WORK REQUIRED
Filter the entries down to the lines holding "consumed", then copy those lines.

INPUT FOR THIS TASK
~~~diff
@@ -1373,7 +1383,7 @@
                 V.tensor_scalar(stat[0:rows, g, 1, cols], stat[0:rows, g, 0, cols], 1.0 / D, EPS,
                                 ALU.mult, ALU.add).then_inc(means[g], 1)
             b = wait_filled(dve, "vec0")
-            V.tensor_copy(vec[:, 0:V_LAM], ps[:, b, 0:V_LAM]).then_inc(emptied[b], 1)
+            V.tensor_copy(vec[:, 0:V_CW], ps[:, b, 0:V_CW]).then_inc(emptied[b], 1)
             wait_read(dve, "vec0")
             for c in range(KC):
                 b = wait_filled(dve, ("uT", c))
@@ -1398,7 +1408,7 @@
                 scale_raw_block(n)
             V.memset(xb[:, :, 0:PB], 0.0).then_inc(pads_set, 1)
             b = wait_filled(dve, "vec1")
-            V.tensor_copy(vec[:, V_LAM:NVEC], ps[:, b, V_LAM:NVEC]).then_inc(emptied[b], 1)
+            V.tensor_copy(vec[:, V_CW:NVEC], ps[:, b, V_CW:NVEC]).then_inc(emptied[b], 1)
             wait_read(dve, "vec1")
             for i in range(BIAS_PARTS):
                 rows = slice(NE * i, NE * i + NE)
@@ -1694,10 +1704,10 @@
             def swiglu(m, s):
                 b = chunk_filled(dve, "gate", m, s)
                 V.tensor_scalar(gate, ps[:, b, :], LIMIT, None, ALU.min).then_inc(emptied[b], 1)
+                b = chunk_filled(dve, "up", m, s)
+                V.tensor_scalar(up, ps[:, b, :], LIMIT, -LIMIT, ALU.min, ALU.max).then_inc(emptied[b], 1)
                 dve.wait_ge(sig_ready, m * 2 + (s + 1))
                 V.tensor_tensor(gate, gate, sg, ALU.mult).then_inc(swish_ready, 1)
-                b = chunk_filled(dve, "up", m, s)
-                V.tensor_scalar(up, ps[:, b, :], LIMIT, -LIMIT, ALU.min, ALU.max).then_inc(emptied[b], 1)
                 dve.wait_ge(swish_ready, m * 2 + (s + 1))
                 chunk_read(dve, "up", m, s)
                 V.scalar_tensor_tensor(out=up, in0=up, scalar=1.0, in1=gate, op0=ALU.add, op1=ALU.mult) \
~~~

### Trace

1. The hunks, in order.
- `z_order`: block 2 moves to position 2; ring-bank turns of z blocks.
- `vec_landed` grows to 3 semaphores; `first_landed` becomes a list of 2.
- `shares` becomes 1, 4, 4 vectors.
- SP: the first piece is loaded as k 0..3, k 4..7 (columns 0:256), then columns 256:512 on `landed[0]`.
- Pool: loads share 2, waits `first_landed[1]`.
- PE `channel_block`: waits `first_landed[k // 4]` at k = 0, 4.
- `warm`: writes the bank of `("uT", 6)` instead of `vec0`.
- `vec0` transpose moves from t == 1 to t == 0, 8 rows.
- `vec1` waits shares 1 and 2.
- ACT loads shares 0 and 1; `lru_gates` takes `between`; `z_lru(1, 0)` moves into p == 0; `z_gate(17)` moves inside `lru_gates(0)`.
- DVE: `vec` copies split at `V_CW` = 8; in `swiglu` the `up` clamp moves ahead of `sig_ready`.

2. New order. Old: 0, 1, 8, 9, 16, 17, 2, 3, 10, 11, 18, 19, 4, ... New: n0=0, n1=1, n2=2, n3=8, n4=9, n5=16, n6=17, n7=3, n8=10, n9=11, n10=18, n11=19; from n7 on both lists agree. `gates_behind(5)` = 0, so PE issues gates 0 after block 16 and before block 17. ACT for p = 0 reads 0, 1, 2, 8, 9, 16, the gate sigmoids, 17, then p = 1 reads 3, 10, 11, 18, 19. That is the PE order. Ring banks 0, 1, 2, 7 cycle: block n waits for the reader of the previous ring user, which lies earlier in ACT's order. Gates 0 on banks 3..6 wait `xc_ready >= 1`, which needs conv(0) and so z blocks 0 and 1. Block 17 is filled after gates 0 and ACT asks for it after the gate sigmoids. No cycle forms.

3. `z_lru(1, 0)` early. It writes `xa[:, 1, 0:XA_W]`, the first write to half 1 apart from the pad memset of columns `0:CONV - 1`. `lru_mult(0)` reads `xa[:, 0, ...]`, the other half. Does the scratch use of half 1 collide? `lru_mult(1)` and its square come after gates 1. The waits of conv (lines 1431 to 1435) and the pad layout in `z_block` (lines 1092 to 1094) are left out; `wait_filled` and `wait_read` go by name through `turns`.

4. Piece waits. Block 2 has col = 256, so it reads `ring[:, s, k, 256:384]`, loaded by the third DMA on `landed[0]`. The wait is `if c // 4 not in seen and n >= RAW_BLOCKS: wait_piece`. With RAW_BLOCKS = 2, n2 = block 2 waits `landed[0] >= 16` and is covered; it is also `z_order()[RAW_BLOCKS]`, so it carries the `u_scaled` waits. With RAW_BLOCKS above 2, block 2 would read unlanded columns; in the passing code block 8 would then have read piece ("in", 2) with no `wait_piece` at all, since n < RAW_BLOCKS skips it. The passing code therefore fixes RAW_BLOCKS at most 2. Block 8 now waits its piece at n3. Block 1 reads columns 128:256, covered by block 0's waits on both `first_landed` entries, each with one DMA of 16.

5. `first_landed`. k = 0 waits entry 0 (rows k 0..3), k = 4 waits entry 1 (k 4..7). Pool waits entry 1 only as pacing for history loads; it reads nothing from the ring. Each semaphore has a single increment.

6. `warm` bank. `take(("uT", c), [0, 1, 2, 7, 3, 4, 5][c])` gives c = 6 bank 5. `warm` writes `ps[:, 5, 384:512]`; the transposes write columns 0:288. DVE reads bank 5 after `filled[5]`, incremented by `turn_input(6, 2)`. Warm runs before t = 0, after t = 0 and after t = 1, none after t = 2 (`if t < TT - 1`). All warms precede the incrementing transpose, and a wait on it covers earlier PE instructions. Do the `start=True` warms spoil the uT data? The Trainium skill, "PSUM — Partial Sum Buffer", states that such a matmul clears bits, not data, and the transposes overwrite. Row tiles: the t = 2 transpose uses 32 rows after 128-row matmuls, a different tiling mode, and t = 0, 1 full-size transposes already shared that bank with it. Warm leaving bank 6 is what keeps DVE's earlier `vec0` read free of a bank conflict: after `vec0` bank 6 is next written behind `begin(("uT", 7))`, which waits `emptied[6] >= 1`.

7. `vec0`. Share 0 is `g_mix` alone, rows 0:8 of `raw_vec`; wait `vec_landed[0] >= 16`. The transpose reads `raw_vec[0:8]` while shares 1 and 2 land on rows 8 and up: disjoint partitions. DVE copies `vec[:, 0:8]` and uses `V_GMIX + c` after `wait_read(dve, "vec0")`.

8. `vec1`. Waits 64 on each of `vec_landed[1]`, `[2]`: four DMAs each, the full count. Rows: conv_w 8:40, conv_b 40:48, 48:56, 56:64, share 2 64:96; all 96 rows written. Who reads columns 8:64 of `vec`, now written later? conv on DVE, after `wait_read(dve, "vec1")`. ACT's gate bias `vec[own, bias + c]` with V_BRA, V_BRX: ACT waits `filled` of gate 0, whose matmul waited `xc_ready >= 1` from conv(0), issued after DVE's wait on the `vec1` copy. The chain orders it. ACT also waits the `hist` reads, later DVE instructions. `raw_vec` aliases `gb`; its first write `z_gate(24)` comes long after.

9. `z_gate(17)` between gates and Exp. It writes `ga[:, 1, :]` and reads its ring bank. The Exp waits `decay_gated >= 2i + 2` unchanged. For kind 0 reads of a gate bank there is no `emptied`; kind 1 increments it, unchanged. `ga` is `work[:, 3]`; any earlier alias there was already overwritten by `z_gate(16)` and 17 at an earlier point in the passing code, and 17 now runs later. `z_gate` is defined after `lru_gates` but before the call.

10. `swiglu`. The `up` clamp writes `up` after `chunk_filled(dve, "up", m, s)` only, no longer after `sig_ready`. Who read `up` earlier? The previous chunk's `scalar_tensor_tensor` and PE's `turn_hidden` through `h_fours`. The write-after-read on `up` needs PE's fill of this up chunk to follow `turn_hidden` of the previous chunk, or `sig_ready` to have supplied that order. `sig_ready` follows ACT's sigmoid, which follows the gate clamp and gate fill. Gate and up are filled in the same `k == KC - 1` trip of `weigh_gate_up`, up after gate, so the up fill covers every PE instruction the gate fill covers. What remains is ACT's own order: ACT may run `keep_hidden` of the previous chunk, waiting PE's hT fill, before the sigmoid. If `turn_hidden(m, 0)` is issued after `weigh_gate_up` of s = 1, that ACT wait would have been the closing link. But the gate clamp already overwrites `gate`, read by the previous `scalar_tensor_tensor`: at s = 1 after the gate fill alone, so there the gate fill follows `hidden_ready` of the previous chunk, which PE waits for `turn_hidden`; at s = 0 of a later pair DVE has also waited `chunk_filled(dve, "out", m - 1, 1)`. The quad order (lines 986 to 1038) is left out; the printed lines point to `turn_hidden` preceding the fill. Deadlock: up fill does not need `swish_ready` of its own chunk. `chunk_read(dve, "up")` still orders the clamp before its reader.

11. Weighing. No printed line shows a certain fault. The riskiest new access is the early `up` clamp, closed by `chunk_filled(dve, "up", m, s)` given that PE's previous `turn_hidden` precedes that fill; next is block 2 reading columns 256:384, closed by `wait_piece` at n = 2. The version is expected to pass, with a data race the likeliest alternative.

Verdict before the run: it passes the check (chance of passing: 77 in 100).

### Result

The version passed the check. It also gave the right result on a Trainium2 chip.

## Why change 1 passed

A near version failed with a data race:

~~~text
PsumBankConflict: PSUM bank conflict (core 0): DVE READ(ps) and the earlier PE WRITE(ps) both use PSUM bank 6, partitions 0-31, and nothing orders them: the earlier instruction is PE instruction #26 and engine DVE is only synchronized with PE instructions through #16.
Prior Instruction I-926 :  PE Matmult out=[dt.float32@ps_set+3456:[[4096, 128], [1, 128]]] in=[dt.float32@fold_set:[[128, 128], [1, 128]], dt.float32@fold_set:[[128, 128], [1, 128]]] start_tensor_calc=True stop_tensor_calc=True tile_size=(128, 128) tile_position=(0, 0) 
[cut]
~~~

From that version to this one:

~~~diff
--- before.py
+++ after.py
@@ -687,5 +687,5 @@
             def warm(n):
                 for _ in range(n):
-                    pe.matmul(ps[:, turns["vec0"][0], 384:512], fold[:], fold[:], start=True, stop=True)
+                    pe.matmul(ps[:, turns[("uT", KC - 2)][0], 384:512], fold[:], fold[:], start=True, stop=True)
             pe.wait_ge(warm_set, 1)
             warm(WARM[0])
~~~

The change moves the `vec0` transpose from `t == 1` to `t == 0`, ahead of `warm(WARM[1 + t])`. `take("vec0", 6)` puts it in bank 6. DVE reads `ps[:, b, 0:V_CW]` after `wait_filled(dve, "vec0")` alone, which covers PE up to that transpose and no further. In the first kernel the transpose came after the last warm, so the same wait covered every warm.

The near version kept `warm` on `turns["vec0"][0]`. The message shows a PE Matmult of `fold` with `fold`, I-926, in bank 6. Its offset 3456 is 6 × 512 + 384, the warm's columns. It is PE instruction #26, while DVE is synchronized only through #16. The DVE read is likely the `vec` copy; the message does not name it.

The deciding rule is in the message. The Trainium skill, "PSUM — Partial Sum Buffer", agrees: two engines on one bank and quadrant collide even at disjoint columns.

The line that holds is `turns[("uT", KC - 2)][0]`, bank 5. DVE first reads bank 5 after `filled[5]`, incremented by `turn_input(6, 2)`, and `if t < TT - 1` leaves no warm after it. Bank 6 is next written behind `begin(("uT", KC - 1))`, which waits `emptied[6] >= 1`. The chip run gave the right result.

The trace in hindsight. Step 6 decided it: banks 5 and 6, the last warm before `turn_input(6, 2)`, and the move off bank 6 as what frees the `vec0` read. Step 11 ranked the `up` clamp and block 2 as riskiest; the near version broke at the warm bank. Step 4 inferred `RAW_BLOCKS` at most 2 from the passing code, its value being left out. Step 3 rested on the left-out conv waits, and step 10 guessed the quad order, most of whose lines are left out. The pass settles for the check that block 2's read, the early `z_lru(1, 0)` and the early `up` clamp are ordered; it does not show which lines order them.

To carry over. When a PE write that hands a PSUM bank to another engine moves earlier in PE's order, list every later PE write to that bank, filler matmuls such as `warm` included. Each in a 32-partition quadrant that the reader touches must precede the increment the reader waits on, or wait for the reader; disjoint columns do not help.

==

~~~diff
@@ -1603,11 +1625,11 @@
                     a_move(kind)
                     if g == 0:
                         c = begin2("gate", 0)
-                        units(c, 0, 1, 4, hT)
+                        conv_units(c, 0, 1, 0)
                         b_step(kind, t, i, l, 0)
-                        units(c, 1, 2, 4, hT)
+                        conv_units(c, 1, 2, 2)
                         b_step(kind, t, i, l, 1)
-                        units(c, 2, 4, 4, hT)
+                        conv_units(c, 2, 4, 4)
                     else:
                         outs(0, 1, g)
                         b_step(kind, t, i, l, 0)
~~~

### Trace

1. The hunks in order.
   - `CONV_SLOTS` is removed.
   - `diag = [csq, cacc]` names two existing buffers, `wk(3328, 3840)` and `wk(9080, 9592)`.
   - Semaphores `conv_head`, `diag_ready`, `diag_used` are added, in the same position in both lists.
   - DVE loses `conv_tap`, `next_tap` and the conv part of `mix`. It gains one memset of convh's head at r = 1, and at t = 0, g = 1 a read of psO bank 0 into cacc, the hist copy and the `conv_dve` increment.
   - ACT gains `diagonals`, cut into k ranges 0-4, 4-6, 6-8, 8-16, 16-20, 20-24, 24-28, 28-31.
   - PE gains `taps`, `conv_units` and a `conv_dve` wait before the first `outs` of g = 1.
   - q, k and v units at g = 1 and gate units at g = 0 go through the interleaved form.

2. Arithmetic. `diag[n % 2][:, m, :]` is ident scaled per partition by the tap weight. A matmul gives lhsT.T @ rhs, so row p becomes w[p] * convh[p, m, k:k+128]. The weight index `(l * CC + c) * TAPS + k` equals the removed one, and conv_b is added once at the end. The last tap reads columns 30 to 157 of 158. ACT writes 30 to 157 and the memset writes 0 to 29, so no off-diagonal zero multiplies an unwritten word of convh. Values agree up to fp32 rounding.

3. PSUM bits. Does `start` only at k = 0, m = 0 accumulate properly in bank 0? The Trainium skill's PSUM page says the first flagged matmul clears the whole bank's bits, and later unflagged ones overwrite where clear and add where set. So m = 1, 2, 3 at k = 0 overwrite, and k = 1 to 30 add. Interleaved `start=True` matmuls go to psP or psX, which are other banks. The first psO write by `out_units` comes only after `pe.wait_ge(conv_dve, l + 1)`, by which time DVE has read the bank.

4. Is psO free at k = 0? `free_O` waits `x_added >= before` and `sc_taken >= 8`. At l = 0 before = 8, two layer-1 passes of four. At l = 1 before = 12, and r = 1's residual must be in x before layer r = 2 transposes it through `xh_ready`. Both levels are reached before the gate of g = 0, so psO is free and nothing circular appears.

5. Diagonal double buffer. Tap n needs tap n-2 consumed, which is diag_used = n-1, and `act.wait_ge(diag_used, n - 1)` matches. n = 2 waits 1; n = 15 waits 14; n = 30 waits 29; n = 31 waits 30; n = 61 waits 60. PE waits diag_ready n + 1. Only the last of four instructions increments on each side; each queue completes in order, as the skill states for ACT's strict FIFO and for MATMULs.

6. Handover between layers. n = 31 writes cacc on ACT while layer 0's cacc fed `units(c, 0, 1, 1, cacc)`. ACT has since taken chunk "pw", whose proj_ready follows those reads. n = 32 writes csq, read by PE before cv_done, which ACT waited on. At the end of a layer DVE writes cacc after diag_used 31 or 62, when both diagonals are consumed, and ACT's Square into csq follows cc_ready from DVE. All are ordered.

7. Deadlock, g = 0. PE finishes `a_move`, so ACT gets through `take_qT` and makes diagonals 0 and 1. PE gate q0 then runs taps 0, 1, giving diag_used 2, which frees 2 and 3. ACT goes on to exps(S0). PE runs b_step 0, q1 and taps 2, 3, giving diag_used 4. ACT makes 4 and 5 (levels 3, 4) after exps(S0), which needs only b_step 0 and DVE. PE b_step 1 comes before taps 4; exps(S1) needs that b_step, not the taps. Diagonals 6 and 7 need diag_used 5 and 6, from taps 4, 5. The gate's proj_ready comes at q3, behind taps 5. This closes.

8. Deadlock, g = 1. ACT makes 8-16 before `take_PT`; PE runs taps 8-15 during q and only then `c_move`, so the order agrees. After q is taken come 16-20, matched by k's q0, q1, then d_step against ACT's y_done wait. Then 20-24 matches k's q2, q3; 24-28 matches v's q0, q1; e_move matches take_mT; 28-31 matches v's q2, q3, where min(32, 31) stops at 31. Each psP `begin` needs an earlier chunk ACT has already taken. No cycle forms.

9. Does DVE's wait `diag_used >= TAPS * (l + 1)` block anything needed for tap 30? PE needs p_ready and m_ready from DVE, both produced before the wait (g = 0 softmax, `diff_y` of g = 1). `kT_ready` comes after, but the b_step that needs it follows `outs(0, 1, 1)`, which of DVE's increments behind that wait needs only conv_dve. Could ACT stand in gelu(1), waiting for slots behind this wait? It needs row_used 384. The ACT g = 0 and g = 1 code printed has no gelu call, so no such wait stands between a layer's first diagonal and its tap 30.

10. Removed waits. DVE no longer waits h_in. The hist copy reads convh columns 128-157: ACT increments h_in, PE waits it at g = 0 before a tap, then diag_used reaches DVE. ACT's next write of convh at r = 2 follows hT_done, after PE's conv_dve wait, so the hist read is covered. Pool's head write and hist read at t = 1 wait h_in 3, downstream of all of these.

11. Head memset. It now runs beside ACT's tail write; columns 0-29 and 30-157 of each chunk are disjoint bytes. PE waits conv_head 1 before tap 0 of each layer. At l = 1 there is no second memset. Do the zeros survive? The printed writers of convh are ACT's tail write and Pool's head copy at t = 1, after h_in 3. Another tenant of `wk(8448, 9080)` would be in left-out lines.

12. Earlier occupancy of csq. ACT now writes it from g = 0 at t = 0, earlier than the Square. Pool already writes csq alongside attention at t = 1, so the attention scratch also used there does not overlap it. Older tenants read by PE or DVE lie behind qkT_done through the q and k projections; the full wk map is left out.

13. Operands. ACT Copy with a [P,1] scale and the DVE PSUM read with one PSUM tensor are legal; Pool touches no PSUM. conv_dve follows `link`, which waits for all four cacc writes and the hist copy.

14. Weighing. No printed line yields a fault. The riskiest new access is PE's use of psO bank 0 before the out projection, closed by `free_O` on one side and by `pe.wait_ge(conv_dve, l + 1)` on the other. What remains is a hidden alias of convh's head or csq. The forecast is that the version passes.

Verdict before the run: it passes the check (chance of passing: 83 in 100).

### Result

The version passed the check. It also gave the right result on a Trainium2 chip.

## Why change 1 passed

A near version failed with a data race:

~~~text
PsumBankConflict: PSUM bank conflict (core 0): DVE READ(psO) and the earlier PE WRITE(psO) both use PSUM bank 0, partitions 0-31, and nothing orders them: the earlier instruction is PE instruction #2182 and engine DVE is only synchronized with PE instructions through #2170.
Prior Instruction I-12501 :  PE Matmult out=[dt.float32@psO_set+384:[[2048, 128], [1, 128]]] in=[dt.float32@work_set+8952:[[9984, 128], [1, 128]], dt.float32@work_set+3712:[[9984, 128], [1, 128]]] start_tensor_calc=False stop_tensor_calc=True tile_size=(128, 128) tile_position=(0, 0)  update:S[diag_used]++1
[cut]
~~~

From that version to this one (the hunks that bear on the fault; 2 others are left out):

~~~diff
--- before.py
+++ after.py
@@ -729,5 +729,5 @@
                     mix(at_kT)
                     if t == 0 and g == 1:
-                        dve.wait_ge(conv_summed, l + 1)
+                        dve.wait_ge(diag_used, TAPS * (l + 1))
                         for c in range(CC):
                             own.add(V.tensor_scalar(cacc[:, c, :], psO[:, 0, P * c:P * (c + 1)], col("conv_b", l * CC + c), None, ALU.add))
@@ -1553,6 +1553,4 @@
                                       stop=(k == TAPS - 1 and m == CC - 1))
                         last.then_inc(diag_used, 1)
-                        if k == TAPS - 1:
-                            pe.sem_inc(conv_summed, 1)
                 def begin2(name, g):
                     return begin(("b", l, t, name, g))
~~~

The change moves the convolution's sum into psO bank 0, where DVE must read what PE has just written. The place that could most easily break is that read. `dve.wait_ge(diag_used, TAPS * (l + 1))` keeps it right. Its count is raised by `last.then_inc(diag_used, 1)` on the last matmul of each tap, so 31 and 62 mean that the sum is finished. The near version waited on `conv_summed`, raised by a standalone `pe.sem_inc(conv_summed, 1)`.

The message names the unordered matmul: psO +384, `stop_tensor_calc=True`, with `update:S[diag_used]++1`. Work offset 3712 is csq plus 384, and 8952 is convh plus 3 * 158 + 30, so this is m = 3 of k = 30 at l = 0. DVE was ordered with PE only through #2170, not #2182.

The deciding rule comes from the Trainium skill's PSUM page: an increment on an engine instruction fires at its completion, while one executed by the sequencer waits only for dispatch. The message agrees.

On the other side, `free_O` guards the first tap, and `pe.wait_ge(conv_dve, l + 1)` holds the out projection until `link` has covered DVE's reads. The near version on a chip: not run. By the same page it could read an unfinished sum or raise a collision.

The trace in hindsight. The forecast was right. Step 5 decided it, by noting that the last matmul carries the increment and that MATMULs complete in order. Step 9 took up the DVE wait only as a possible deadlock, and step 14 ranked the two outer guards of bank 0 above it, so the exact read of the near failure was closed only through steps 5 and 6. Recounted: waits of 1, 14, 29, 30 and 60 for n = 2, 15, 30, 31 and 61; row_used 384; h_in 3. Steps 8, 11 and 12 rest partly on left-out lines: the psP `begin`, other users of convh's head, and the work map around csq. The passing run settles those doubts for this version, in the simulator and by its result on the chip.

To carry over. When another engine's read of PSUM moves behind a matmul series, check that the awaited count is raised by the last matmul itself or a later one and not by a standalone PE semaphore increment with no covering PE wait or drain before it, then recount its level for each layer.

--

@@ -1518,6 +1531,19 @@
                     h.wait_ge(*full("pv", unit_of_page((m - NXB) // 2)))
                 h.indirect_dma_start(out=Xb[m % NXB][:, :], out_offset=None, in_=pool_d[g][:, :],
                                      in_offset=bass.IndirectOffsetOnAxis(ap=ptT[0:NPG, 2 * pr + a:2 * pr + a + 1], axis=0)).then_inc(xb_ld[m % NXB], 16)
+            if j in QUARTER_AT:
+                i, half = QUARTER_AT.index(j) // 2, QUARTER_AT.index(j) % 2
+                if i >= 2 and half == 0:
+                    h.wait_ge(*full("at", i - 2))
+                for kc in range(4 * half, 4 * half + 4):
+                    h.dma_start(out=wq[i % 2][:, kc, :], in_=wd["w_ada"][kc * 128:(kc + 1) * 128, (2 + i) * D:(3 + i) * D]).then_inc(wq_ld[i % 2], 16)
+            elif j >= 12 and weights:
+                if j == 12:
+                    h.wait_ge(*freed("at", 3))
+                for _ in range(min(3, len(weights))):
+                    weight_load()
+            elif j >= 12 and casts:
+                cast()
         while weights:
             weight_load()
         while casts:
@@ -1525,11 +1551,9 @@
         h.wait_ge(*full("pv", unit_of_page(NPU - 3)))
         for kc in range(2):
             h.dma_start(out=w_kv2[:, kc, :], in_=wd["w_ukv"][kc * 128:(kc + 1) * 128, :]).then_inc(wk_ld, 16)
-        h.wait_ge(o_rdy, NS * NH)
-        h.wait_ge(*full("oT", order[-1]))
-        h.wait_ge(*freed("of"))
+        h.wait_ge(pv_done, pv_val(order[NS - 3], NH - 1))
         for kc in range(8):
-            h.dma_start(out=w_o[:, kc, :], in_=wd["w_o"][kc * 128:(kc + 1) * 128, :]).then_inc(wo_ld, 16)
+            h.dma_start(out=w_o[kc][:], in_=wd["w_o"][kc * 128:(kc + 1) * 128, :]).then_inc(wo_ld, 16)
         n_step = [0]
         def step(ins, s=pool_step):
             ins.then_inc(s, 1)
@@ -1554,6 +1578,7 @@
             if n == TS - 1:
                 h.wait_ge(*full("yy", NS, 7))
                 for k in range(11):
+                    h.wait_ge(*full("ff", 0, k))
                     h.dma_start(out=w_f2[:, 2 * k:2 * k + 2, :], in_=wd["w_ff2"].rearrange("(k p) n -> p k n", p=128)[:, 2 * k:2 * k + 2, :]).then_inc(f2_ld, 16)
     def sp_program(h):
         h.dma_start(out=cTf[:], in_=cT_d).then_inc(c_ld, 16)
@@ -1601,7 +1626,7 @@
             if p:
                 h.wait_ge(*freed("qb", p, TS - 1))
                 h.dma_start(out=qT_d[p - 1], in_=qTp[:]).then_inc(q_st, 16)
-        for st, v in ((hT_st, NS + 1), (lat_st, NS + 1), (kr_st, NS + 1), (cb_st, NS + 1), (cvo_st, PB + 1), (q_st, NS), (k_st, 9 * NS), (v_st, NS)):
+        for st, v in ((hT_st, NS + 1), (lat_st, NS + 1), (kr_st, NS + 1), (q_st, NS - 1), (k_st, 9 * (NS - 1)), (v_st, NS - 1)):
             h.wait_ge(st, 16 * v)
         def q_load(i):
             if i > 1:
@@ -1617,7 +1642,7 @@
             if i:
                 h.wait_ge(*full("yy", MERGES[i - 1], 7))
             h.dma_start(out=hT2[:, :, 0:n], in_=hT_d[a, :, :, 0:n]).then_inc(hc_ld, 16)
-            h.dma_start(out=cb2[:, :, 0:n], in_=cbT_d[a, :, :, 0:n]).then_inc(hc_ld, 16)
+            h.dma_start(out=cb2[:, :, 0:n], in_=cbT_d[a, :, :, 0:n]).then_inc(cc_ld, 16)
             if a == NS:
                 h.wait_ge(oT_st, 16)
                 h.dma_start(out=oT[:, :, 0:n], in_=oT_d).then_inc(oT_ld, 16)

ANSWER TO THIS TASK
5. Diagonal double buffer. Tap n needs tap n-2 consumed, which is diag_used = n-1, and `act.wait_ge(diag_used, n - 1)` matches. n = 2 waits 1; n = 15 waits 14; n = 30 waits 29; n = 31 waits 30; n = 61 waits 60. PE waits diag_ready n + 1. Only the last of four instructions increments on each side; each queue completes in order, as the skill states for ACT's strict FIFO and for MATMULs.
6. Handover between layers. n = 31 writes cacc on ACT while layer 0's cacc fed `units(c, 0, 1, 1, cacc)`. ACT has since taken chunk "pw", whose proj_ready follows those reads. n = 32 writes csq, read by PE before cv_done, which ACT waited on. At the end of a layer DVE writes cacc after diag_used 31 or 62, when both diagonals are consumed, and ACT's Square into csq follows cc_ready from DVE. All are ordered.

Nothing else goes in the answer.